Task directions:
For each line below, check whether "seed" is present. Report how many lines have it, nothing else.

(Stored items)
BEGIN

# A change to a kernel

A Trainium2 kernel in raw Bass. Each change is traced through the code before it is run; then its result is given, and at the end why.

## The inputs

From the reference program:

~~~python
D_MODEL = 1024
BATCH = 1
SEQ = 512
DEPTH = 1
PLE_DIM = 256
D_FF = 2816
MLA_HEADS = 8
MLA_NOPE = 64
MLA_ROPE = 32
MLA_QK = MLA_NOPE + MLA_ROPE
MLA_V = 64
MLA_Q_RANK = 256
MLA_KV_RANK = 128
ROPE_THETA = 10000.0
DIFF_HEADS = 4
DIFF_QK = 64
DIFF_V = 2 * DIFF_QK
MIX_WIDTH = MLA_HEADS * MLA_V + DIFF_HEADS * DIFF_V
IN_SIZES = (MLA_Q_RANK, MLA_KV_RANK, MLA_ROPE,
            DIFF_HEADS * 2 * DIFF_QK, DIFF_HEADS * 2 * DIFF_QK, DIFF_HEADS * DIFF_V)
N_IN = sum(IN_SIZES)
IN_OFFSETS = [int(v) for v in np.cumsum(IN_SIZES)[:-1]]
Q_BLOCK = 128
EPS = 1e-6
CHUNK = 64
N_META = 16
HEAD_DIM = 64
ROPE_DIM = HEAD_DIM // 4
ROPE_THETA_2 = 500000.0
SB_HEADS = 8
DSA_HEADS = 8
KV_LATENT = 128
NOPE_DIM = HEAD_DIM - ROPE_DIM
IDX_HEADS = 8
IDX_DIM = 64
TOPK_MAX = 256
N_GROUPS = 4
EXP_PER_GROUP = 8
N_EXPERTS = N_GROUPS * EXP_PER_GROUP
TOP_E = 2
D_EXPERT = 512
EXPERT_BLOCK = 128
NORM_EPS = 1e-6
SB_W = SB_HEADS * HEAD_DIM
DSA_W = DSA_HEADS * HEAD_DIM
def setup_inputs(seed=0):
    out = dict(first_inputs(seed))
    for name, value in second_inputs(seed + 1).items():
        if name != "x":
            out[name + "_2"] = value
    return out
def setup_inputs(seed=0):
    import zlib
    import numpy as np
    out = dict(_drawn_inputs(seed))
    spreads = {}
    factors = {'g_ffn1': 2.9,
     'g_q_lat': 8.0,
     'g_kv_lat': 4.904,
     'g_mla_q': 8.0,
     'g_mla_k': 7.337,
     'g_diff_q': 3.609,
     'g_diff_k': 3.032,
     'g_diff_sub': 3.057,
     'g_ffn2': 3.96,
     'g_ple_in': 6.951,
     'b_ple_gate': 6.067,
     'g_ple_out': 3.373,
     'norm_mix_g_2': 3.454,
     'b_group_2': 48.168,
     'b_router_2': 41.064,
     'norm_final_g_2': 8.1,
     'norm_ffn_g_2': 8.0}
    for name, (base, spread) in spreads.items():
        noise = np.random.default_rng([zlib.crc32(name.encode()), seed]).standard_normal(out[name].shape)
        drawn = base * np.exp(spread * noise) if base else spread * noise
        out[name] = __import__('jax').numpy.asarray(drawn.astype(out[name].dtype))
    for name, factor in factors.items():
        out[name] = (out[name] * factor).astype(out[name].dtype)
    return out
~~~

END

Exercise output:
6